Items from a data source
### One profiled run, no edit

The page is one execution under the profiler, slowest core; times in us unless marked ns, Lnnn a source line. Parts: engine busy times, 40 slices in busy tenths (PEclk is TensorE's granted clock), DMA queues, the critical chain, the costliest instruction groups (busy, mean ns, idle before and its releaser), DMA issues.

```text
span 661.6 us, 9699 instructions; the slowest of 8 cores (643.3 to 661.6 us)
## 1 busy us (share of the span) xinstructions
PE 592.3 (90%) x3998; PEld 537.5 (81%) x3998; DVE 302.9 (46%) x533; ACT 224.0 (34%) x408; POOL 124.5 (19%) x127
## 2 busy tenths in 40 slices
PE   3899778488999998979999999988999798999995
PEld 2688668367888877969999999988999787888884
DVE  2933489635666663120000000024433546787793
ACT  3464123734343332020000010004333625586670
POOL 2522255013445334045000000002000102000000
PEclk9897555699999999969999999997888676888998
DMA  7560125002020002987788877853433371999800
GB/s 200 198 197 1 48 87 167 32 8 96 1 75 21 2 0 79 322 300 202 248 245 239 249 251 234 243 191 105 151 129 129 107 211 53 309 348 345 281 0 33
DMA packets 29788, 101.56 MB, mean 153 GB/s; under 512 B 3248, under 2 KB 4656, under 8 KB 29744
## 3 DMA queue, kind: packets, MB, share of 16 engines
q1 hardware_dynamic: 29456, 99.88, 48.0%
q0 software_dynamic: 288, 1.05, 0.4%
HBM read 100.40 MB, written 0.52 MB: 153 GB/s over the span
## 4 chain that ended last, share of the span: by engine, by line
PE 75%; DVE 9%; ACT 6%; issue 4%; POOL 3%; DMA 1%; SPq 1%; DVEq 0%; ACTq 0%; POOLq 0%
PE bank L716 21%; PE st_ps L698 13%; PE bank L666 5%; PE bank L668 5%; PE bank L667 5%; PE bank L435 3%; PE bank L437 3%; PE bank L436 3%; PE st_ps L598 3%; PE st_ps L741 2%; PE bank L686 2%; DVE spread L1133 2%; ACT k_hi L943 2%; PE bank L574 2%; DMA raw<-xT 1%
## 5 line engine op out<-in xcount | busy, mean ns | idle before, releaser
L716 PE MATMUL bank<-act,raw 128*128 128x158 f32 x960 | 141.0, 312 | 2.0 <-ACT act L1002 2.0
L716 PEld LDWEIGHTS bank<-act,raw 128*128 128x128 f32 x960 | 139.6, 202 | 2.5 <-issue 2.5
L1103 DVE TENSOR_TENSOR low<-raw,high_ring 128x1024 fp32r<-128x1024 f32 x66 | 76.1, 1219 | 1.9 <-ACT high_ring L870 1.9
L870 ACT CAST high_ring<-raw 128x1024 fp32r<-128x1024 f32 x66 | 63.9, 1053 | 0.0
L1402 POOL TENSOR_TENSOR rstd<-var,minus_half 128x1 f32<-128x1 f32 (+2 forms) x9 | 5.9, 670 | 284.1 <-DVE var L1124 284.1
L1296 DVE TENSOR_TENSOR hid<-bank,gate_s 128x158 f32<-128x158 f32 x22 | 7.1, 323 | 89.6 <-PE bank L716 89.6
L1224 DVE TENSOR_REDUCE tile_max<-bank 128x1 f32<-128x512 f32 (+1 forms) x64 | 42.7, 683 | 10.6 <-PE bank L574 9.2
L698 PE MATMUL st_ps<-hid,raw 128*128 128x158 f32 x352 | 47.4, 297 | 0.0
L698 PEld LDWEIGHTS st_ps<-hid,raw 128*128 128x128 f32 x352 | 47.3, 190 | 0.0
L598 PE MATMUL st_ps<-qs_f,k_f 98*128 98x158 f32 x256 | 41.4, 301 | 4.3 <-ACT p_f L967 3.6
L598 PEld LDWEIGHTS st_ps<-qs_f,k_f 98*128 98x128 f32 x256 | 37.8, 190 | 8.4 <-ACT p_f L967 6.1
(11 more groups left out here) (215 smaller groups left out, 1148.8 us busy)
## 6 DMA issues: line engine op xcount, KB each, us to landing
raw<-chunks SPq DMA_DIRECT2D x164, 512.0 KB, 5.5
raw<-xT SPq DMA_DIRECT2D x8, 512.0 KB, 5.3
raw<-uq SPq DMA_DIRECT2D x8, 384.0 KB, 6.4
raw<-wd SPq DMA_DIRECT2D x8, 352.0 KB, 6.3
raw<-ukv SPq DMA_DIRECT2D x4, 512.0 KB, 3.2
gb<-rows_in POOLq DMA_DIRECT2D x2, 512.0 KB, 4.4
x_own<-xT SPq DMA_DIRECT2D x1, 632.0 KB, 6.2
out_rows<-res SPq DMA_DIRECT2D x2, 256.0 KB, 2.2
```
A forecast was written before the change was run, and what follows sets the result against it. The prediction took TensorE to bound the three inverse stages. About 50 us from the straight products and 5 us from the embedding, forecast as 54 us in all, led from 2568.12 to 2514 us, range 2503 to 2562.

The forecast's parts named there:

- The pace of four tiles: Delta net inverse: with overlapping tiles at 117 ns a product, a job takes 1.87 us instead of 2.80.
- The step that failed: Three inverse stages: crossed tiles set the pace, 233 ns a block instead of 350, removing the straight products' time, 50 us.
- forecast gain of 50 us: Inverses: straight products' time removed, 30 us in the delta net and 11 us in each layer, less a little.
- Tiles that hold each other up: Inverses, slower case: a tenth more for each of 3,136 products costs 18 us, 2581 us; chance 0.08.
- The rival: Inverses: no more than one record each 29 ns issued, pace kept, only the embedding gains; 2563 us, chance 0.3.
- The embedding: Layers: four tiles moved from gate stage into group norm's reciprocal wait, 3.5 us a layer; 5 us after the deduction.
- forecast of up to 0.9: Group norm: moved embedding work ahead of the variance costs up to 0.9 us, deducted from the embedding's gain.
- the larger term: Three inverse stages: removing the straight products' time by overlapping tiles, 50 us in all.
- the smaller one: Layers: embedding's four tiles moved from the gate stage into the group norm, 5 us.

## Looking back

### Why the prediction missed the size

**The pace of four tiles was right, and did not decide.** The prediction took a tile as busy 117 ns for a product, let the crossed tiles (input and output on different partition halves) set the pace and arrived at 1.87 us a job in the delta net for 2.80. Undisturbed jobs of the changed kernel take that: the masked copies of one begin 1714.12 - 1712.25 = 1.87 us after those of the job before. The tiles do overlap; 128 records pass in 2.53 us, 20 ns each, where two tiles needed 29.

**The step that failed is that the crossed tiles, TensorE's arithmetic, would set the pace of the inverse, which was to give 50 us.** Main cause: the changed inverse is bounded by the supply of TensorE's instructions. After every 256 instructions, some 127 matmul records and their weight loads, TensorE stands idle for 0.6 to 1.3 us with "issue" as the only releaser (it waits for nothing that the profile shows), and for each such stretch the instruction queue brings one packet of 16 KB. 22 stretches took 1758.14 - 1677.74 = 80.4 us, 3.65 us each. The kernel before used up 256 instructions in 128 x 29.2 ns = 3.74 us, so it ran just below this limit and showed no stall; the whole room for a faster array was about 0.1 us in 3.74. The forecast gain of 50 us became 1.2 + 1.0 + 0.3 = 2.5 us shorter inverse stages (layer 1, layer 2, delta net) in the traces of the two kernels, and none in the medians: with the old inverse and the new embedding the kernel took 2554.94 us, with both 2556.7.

§ YOUR GOAL: Lines above that have "PEld": copy each of them.

§ RESPONSE:
PE 592.3 (90%) x3998; PEld 537.5 (81%) x3998; DVE 302.9 (46%) x533; ACT 224.0 (34%) x408; POOL 124.5 (19%) x127
PEld 2688668367888877969999999988999787888884
L716 PEld LDWEIGHTS bank<-act,raw 128*128 128x128 f32 x960 | 139.6, 202 | 2.5 <-issue 2.5
L698 PEld LDWEIGHTS st_ps<-hid,raw 128*128 128x128 f32 x352 | 47.3, 190 | 0.0
L598 PEld LDWEIGHTS st_ps<-qs_f,k_f 98*128 98x128 f32 x256 | 37.8, 190 | 8.4 <-ACT p_f L967 6.1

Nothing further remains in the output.